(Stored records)
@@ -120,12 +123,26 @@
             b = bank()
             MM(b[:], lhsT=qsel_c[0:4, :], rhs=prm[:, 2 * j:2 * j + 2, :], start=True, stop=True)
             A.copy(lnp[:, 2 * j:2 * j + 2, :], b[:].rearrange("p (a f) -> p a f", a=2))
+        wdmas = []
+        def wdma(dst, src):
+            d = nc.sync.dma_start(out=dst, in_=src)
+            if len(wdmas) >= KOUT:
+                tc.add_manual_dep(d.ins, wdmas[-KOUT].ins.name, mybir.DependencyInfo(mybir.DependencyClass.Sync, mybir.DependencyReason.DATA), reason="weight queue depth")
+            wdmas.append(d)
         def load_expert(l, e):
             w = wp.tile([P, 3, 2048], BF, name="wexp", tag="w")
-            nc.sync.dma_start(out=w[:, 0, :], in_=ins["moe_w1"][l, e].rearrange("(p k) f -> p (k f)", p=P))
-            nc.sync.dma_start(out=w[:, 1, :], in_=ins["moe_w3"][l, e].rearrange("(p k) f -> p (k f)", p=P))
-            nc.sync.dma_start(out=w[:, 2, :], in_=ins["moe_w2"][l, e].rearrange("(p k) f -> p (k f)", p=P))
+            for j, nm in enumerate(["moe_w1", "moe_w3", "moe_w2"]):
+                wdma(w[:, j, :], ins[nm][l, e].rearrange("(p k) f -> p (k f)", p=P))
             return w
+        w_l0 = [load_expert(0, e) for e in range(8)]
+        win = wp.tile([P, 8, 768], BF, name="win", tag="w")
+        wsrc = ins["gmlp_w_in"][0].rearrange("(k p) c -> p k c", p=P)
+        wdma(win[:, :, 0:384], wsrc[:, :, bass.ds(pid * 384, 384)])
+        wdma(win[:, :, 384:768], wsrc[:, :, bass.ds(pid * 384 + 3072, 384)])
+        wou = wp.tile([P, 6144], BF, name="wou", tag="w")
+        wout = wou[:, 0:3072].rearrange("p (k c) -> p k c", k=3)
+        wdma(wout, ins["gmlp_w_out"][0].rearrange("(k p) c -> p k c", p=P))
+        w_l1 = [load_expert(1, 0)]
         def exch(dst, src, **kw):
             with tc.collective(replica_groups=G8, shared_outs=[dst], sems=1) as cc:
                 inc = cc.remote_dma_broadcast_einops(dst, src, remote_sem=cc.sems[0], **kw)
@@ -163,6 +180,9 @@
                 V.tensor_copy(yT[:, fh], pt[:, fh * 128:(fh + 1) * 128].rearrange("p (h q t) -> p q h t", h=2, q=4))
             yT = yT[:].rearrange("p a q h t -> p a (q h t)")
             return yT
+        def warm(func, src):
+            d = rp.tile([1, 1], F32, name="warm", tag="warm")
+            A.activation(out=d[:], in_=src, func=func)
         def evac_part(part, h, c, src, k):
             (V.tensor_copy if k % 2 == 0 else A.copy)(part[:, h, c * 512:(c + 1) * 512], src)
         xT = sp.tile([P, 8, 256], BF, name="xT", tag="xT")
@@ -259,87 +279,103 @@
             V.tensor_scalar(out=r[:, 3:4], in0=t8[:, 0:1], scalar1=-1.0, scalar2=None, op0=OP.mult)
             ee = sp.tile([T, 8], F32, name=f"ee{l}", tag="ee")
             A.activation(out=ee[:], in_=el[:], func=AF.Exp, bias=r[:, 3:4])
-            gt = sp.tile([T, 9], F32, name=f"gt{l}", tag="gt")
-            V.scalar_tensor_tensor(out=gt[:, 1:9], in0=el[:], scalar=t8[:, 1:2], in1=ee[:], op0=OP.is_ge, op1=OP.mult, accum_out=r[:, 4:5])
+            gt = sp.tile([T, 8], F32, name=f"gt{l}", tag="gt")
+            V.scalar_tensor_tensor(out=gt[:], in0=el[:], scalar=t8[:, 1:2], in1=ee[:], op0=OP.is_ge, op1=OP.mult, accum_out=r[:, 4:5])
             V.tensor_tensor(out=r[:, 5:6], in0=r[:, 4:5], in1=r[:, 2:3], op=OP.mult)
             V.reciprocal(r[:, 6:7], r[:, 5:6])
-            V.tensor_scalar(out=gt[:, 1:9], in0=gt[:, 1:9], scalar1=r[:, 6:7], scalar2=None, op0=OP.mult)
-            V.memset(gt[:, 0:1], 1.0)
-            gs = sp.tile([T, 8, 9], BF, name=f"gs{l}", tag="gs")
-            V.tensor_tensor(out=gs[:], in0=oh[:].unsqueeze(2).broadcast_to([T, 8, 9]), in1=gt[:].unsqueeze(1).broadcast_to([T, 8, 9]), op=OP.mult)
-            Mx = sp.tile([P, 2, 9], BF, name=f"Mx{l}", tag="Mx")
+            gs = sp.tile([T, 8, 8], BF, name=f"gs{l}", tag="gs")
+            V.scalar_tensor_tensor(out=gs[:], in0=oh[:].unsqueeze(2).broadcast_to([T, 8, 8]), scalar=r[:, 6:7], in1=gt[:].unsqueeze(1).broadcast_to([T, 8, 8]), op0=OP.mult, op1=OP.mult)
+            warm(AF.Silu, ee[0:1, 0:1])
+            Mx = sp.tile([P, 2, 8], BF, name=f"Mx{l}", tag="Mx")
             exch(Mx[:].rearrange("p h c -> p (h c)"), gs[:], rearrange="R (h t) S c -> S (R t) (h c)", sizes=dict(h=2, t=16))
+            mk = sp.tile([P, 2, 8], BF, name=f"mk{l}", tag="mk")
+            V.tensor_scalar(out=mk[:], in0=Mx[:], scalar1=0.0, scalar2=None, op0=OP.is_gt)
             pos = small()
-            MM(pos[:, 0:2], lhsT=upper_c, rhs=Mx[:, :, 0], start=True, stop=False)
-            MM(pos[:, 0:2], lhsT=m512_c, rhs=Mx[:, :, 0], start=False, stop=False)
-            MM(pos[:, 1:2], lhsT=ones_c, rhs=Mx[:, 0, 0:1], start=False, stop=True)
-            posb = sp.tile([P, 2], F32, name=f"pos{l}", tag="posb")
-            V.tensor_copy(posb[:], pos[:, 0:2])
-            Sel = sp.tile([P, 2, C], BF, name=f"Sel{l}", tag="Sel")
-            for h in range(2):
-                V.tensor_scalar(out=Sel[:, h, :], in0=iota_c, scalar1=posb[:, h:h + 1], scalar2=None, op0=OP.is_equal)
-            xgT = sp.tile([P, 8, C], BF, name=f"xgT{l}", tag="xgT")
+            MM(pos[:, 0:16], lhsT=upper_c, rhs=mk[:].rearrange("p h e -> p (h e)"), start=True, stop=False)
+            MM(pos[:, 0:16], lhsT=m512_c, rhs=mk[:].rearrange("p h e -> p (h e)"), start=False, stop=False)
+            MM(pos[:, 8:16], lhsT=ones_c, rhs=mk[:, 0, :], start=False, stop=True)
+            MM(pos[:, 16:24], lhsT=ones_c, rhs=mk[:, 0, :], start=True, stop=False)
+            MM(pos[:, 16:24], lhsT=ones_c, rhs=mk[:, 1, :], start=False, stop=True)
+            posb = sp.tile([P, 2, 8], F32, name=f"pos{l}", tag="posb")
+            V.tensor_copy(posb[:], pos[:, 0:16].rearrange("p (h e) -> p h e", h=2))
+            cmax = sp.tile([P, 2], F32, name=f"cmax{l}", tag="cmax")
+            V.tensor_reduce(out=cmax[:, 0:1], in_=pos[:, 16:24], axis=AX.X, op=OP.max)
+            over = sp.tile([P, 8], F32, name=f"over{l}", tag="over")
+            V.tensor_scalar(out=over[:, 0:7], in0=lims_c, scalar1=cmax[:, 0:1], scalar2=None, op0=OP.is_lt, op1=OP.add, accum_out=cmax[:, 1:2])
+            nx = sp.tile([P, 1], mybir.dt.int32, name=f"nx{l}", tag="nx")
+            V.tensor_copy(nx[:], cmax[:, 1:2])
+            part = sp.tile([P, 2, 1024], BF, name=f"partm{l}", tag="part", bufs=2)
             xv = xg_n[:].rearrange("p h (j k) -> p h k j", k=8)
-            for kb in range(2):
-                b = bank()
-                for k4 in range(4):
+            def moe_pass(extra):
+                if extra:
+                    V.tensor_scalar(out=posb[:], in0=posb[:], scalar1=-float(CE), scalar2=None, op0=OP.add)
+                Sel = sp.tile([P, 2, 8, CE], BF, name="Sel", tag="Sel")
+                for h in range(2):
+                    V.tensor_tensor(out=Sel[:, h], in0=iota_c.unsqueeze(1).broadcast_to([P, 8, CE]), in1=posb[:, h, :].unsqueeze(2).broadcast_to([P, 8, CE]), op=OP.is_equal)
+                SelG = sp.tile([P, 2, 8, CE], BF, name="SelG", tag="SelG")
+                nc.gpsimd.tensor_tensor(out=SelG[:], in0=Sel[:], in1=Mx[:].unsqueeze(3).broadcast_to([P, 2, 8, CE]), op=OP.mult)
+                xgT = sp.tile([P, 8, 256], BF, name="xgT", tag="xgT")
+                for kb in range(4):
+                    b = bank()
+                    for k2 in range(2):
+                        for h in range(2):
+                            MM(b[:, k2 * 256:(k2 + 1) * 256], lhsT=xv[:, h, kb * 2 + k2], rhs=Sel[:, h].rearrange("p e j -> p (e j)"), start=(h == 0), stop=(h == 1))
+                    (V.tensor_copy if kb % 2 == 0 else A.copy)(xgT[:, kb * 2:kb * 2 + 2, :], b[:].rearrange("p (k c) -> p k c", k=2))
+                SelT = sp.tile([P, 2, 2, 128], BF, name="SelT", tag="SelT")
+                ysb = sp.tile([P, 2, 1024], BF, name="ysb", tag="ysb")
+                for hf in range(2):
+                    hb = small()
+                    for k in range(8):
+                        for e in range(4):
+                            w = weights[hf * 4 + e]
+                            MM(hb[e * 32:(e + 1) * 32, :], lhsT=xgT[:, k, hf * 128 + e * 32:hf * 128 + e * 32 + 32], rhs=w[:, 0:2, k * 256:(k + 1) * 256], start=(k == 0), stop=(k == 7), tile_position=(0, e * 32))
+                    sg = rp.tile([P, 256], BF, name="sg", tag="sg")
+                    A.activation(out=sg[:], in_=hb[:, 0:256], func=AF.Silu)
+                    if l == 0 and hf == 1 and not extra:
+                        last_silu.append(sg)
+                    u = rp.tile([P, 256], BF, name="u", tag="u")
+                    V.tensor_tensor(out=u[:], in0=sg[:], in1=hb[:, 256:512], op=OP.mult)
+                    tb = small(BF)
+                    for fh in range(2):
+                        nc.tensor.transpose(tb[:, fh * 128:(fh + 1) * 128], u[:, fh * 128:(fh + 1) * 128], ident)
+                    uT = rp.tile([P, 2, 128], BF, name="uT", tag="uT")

## Problem description
The required output is the stretch of entries above from the line containing "1, :], start=False, stop=True)" through the line containing "op1=OP.add, accum_out=cmax[:, 1:2])", reproduced exactly.

## Result of this task
+            MM(pos[:, 16:24], lhsT=ones_c, rhs=mk[:, 1, :], start=False, stop=True)
+            posb = sp.tile([P, 2, 8], F32, name=f"pos{l}", tag="posb")
+            V.tensor_copy(posb[:], pos[:, 0:16].rearrange("p (h e) -> p h e", h=2))
+            cmax = sp.tile([P, 2], F32, name=f"cmax{l}", tag="cmax")
+            V.tensor_reduce(out=cmax[:, 0:1], in_=pos[:, 16:24], axis=AX.X, op=OP.max)
+            over = sp.tile([P, 8], F32, name=f"over{l}", tag="over")
+            V.tensor_scalar(out=over[:, 0:7], in0=lims_c, scalar1=cmax[:, 0:1], scalar2=None, op0=OP.is_lt, op1=OP.add, accum_out=cmax[:, 1:2])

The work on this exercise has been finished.